--- Material for this exercise Enclosed Below ---

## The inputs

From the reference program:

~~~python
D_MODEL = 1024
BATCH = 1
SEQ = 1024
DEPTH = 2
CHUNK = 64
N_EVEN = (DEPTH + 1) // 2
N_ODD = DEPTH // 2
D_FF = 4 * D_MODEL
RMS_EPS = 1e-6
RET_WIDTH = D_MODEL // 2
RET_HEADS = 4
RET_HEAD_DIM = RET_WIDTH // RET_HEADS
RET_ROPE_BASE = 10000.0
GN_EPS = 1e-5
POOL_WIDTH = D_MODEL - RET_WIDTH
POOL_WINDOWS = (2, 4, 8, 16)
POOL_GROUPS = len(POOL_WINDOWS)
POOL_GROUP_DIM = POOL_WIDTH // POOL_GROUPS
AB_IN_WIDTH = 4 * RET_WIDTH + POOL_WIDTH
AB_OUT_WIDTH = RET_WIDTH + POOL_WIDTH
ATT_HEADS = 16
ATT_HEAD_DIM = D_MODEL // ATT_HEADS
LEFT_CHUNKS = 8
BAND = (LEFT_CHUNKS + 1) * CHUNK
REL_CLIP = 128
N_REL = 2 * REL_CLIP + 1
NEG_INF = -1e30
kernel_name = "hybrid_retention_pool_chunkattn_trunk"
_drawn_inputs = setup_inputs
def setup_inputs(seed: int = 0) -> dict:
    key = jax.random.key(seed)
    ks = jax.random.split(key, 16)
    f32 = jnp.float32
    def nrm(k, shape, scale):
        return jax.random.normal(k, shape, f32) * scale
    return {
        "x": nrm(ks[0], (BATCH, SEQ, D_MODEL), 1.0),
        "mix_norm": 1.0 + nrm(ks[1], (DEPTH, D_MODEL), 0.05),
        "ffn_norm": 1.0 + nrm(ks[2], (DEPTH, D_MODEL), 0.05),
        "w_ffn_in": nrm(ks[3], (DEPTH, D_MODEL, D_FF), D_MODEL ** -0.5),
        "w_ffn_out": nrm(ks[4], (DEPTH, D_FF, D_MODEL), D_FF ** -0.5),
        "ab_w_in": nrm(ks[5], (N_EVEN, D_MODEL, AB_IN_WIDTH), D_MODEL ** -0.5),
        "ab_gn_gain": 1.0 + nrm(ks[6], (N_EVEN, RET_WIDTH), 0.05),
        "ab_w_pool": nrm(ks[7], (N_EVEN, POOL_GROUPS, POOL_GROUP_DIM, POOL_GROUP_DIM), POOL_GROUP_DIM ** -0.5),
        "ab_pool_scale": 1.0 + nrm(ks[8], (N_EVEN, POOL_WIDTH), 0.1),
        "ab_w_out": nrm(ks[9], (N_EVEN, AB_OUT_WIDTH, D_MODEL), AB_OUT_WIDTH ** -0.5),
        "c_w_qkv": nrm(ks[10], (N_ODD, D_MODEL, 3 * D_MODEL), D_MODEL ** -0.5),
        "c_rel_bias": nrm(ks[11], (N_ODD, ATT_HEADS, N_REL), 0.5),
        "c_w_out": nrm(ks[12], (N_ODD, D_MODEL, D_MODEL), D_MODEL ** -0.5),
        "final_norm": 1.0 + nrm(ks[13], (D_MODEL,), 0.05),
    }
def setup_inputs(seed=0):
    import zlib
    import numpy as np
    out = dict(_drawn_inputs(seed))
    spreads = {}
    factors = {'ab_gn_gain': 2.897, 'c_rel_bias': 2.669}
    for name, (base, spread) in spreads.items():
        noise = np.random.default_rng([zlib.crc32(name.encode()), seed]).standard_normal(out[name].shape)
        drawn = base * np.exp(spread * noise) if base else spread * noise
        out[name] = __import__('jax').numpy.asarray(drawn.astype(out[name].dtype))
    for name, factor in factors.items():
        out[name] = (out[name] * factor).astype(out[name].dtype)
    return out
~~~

--- End of Enclosed Material for this exercise ---

A complete, exact copy of the entries is required.

## The inputs

From the reference program:

~~~python
D_MODEL = 1024
BATCH = 1
SEQ = 1024
DEPTH = 2
CHUNK = 64
N_EVEN = (DEPTH + 1) // 2
N_ODD = DEPTH // 2
D_FF = 4 * D_MODEL
RMS_EPS = 1e-6
RET_WIDTH = D_MODEL // 2
RET_HEADS = 4
RET_HEAD_DIM = RET_WIDTH // RET_HEADS
RET_ROPE_BASE = 10000.0
GN_EPS = 1e-5
POOL_WIDTH = D_MODEL - RET_WIDTH
POOL_WINDOWS = (2, 4, 8, 16)
POOL_GROUPS = len(POOL_WINDOWS)
POOL_GROUP_DIM = POOL_WIDTH // POOL_GROUPS
AB_IN_WIDTH = 4 * RET_WIDTH + POOL_WIDTH
AB_OUT_WIDTH = RET_WIDTH + POOL_WIDTH
ATT_HEADS = 16
ATT_HEAD_DIM = D_MODEL // ATT_HEADS
LEFT_CHUNKS = 8
BAND = (LEFT_CHUNKS + 1) * CHUNK
REL_CLIP = 128
N_REL = 2 * REL_CLIP + 1
NEG_INF = -1e30
kernel_name = "hybrid_retention_pool_chunkattn_trunk"
_drawn_inputs = setup_inputs
def setup_inputs(seed: int = 0) -> dict:
    key = jax.random.key(seed)
    ks = jax.random.split(key, 16)
    f32 = jnp.float32
    def nrm(k, shape, scale):
        return jax.random.normal(k, shape, f32) * scale
    return {
        "x": nrm(ks[0], (BATCH, SEQ, D_MODEL), 1.0),
        "mix_norm": 1.0 + nrm(ks[1], (DEPTH, D_MODEL), 0.05),
        "ffn_norm": 1.0 + nrm(ks[2], (DEPTH, D_MODEL), 0.05),
        "w_ffn_in": nrm(ks[3], (DEPTH, D_MODEL, D_FF), D_MODEL ** -0.5),
        "w_ffn_out": nrm(ks[4], (DEPTH, D_FF, D_MODEL), D_FF ** -0.5),
        "ab_w_in": nrm(ks[5], (N_EVEN, D_MODEL, AB_IN_WIDTH), D_MODEL ** -0.5),
        "ab_gn_gain": 1.0 + nrm(ks[6], (N_EVEN, RET_WIDTH), 0.05),
        "ab_w_pool": nrm(ks[7], (N_EVEN, POOL_GROUPS, POOL_GROUP_DIM, POOL_GROUP_DIM), POOL_GROUP_DIM ** -0.5),
        "ab_pool_scale": 1.0 + nrm(ks[8], (N_EVEN, POOL_WIDTH), 0.1),
        "ab_w_out": nrm(ks[9], (N_EVEN, AB_OUT_WIDTH, D_MODEL), AB_OUT_WIDTH ** -0.5),
        "c_w_qkv": nrm(ks[10], (N_ODD, D_MODEL, 3 * D_MODEL), D_MODEL ** -0.5),
        "c_rel_bias": nrm(ks[11], (N_ODD, ATT_HEADS, N_REL), 0.5),
        "c_w_out": nrm(ks[12], (N_ODD, D_MODEL, D_MODEL), D_MODEL ** -0.5),
        "final_norm": 1.0 + nrm(ks[13], (D_MODEL,), 0.05),
    }
def setup_inputs(seed=0):
    import zlib
    import numpy as np
    out = dict(_drawn_inputs(seed))
    spreads = {}
    factors = {'ab_gn_gain': 2.897, 'c_rel_bias': 2.669}
    for name, (base, spread) in spreads.items():
        noise = np.random.default_rng([zlib.crc32(name.encode()), seed]).standard_normal(out[name].shape)
        drawn = base * np.exp(spread * noise) if base else spread * noise
        out[name] = __import__('jax').numpy.asarray(drawn.astype(out[name].dtype))
    for name, factor in factors.items():
        out[name] = (out[name] * factor).astype(out[name].dtype)
    return out
~~~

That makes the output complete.